Stored items
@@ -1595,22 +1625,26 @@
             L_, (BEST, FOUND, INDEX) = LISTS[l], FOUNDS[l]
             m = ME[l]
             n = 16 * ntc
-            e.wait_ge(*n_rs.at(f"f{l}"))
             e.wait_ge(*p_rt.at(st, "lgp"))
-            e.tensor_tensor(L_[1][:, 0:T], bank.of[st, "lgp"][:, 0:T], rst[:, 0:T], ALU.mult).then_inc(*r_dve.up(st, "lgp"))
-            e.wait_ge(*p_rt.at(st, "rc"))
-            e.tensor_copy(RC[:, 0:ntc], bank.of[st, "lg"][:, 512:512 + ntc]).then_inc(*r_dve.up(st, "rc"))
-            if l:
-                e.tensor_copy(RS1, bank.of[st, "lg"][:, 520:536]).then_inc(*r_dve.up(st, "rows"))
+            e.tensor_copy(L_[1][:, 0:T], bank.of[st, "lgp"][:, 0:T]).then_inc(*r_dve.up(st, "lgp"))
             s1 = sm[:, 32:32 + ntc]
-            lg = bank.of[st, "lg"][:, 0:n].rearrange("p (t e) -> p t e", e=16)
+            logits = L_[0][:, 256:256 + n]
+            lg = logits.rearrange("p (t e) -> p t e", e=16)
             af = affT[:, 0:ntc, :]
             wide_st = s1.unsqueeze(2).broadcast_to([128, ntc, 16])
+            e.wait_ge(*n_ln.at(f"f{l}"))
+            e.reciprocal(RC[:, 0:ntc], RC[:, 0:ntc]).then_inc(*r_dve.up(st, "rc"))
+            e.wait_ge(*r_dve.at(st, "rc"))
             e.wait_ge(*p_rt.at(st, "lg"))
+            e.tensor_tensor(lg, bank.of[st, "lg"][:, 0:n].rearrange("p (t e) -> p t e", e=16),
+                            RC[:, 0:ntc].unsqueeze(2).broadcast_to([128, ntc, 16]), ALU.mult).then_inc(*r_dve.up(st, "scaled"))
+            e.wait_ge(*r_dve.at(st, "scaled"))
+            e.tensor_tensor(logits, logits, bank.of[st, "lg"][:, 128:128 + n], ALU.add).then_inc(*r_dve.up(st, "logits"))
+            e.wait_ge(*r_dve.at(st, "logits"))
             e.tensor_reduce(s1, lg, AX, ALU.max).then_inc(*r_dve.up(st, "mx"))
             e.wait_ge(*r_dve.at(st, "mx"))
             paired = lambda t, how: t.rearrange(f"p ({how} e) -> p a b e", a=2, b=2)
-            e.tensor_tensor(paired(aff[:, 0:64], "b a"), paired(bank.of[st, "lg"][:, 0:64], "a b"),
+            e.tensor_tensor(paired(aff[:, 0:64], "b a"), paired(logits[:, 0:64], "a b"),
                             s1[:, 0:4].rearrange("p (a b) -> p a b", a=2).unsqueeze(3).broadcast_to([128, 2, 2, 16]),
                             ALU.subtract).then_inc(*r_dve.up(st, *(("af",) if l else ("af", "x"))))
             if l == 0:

# [Directions]
Copy out every record exactly.

# [Response to this exercise]
@@ -1595,22 +1625,26 @@
             L_, (BEST, FOUND, INDEX) = LISTS[l], FOUNDS[l]
             m = ME[l]
             n = 16 * ntc
-            e.wait_ge(*n_rs.at(f"f{l}"))
             e.wait_ge(*p_rt.at(st, "lgp"))
-            e.tensor_tensor(L_[1][:, 0:T], bank.of[st, "lgp"][:, 0:T], rst[:, 0:T], ALU.mult).then_inc(*r_dve.up(st, "lgp"))
-            e.wait_ge(*p_rt.at(st, "rc"))
-            e.tensor_copy(RC[:, 0:ntc], bank.of[st, "lg"][:, 512:512 + ntc]).then_inc(*r_dve.up(st, "rc"))
-            if l:
-                e.tensor_copy(RS1, bank.of[st, "lg"][:, 520:536]).then_inc(*r_dve.up(st, "rows"))
+            e.tensor_copy(L_[1][:, 0:T], bank.of[st, "lgp"][:, 0:T]).then_inc(*r_dve.up(st, "lgp"))
             s1 = sm[:, 32:32 + ntc]
-            lg = bank.of[st, "lg"][:, 0:n].rearrange("p (t e) -> p t e", e=16)
+            logits = L_[0][:, 256:256 + n]
+            lg = logits.rearrange("p (t e) -> p t e", e=16)
             af = affT[:, 0:ntc, :]
             wide_st = s1.unsqueeze(2).broadcast_to([128, ntc, 16])
+            e.wait_ge(*n_ln.at(f"f{l}"))
+            e.reciprocal(RC[:, 0:ntc], RC[:, 0:ntc]).then_inc(*r_dve.up(st, "rc"))
+            e.wait_ge(*r_dve.at(st, "rc"))
             e.wait_ge(*p_rt.at(st, "lg"))
+            e.tensor_tensor(lg, bank.of[st, "lg"][:, 0:n].rearrange("p (t e) -> p t e", e=16),
+                            RC[:, 0:ntc].unsqueeze(2).broadcast_to([128, ntc, 16]), ALU.mult).then_inc(*r_dve.up(st, "scaled"))
+            e.wait_ge(*r_dve.at(st, "scaled"))
+            e.tensor_tensor(logits, logits, bank.of[st, "lg"][:, 128:128 + n], ALU.add).then_inc(*r_dve.up(st, "logits"))
+            e.wait_ge(*r_dve.at(st, "logits"))
             e.tensor_reduce(s1, lg, AX, ALU.max).then_inc(*r_dve.up(st, "mx"))
             e.wait_ge(*r_dve.at(st, "mx"))
             paired = lambda t, how: t.rearrange(f"p ({how} e) -> p a b e", a=2, b=2)
-            e.tensor_tensor(paired(aff[:, 0:64], "b a"), paired(bank.of[st, "lg"][:, 0:64], "a b"),
+            e.tensor_tensor(paired(aff[:, 0:64], "b a"), paired(logits[:, 0:64], "a b"),
                             s1[:, 0:4].rearrange("p (a b) -> p a b", a=2).unsqueeze(3).broadcast_to([128, 2, 2, 16]),
                             ALU.subtract).then_inc(*r_dve.up(st, *(("af",) if l else ("af", "x"))))
             if l == 0:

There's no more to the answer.